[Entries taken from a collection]
********

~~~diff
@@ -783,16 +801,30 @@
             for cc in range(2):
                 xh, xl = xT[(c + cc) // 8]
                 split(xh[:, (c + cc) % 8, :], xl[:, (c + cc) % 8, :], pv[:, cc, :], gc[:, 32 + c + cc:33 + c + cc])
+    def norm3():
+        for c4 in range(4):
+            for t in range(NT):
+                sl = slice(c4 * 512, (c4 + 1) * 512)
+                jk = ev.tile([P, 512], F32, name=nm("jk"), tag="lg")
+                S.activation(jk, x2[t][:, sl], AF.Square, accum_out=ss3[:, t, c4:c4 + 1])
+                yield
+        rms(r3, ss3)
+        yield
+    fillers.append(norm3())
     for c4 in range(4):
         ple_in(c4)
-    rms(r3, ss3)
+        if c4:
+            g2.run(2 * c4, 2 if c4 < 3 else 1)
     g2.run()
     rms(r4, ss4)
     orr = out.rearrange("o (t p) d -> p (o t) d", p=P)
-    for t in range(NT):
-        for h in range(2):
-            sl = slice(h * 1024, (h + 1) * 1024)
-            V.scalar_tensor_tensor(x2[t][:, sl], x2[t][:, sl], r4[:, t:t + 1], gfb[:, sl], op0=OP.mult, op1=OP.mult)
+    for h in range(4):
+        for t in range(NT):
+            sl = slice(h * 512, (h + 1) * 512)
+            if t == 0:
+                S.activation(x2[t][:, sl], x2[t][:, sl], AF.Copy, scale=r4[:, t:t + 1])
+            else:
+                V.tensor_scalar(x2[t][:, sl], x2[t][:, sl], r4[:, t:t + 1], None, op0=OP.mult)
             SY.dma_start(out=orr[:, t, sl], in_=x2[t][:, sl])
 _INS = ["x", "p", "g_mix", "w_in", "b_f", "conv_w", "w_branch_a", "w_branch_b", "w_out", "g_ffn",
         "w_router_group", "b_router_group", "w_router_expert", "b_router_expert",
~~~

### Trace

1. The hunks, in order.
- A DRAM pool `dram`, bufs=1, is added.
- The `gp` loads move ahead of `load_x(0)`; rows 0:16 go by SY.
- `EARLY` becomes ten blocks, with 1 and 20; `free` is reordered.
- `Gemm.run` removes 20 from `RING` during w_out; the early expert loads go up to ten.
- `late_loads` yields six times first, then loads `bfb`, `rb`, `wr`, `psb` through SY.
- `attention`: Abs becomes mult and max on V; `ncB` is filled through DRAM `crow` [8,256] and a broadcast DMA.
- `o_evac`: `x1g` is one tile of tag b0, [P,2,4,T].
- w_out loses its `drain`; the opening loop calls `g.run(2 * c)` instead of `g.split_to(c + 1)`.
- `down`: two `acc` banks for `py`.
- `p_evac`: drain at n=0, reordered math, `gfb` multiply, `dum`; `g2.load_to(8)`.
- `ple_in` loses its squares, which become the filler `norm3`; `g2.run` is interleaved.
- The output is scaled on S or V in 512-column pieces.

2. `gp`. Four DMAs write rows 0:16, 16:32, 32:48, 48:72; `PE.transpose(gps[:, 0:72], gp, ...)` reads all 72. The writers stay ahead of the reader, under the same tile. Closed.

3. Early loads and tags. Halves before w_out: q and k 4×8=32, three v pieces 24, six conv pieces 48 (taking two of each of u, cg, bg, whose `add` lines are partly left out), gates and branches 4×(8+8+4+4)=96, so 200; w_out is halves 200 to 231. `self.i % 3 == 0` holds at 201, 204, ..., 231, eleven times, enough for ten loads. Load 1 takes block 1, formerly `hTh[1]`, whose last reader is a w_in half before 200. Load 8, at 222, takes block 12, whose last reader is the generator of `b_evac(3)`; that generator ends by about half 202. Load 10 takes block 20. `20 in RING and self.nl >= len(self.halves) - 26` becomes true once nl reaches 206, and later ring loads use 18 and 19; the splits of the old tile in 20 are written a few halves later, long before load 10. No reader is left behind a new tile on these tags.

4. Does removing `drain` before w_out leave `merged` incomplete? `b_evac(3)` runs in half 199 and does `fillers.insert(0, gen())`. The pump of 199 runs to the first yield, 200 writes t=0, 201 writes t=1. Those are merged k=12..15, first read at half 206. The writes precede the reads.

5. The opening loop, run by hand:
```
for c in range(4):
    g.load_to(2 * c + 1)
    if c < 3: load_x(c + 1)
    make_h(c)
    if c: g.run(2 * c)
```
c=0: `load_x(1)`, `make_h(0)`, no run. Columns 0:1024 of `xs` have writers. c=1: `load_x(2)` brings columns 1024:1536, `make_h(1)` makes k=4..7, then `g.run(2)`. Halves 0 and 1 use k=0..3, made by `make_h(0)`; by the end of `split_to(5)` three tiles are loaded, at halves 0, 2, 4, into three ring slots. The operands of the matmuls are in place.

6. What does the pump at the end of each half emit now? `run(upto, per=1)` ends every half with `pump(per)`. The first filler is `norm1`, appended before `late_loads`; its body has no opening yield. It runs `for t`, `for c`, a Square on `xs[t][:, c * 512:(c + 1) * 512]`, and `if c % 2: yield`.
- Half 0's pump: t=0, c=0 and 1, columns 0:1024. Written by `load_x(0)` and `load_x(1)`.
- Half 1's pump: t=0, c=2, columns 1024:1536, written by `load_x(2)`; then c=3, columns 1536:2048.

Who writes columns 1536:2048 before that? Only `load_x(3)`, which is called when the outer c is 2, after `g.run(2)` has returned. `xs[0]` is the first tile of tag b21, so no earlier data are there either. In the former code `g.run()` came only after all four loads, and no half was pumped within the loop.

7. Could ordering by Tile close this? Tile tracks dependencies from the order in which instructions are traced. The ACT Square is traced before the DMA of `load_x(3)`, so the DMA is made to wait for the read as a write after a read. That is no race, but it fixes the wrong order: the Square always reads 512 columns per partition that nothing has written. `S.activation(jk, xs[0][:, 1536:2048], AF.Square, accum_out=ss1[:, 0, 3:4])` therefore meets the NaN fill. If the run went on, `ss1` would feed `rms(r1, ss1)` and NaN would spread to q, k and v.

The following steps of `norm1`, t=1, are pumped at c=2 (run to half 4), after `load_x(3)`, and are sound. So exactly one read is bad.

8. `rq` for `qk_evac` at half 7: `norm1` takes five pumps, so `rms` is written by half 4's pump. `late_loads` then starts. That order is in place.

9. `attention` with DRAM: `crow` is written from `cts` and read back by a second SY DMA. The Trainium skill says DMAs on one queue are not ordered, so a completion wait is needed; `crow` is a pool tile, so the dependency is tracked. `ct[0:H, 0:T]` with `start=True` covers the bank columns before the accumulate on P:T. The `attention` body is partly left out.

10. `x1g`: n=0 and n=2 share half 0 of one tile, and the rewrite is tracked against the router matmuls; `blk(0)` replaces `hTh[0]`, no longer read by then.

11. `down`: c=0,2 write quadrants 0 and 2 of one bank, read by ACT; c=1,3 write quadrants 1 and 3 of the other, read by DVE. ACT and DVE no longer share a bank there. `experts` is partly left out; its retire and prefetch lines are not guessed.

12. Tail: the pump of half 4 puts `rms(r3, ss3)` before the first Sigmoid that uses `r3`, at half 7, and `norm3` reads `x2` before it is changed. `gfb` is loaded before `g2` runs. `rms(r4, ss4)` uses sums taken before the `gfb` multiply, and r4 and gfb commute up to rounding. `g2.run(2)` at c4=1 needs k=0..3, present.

********

:: Action item ::
The first line of the entries, the line with "go up to ten.", and every line between them should be retyped exactly, and nothing else.

:: Response for this exercise ::
~~~diff
@@ -783,16 +801,30 @@
             for cc in range(2):
                 xh, xl = xT[(c + cc) // 8]
                 split(xh[:, (c + cc) % 8, :], xl[:, (c + cc) % 8, :], pv[:, cc, :], gc[:, 32 + c + cc:33 + c + cc])
+    def norm3():
+        for c4 in range(4):
+            for t in range(NT):
+                sl = slice(c4 * 512, (c4 + 1) * 512)
+                jk = ev.tile([P, 512], F32, name=nm("jk"), tag="lg")
+                S.activation(jk, x2[t][:, sl], AF.Square, accum_out=ss3[:, t, c4:c4 + 1])
+                yield
+        rms(r3, ss3)
+        yield
+    fillers.append(norm3())
     for c4 in range(4):
         ple_in(c4)
-    rms(r3, ss3)
+        if c4:
+            g2.run(2 * c4, 2 if c4 < 3 else 1)
     g2.run()
     rms(r4, ss4)
     orr = out.rearrange("o (t p) d -> p (o t) d", p=P)
-    for t in range(NT):
-        for h in range(2):
-            sl = slice(h * 1024, (h + 1) * 1024)
-            V.scalar_tensor_tensor(x2[t][:, sl], x2[t][:, sl], r4[:, t:t + 1], gfb[:, sl], op0=OP.mult, op1=OP.mult)
+    for h in range(4):
+        for t in range(NT):
+            sl = slice(h * 512, (h + 1) * 512)
+            if t == 0:
+                S.activation(x2[t][:, sl], x2[t][:, sl], AF.Copy, scale=r4[:, t:t + 1])
+            else:
+                V.tensor_scalar(x2[t][:, sl], x2[t][:, sl], r4[:, t:t + 1], None, op0=OP.mult)
             SY.dma_start(out=orr[:, t, sl], in_=x2[t][:, sl])
 _INS = ["x", "p", "g_mix", "w_in", "b_f", "conv_w", "w_branch_a", "w_branch_b", "w_out", "g_ffn",
         "w_router_group", "b_router_group", "w_router_expert", "b_router_expert",
~~~

### Trace

1. The hunks, in order.
- A DRAM pool `dram`, bufs=1, is added.
- The `gp` loads move ahead of `load_x(0)`; rows 0:16 go by SY.
- `EARLY` becomes ten blocks, with 1 and 20; `free` is reordered.
- `Gemm.run` removes 20 from `RING` during w_out; the early expert loads go up to ten.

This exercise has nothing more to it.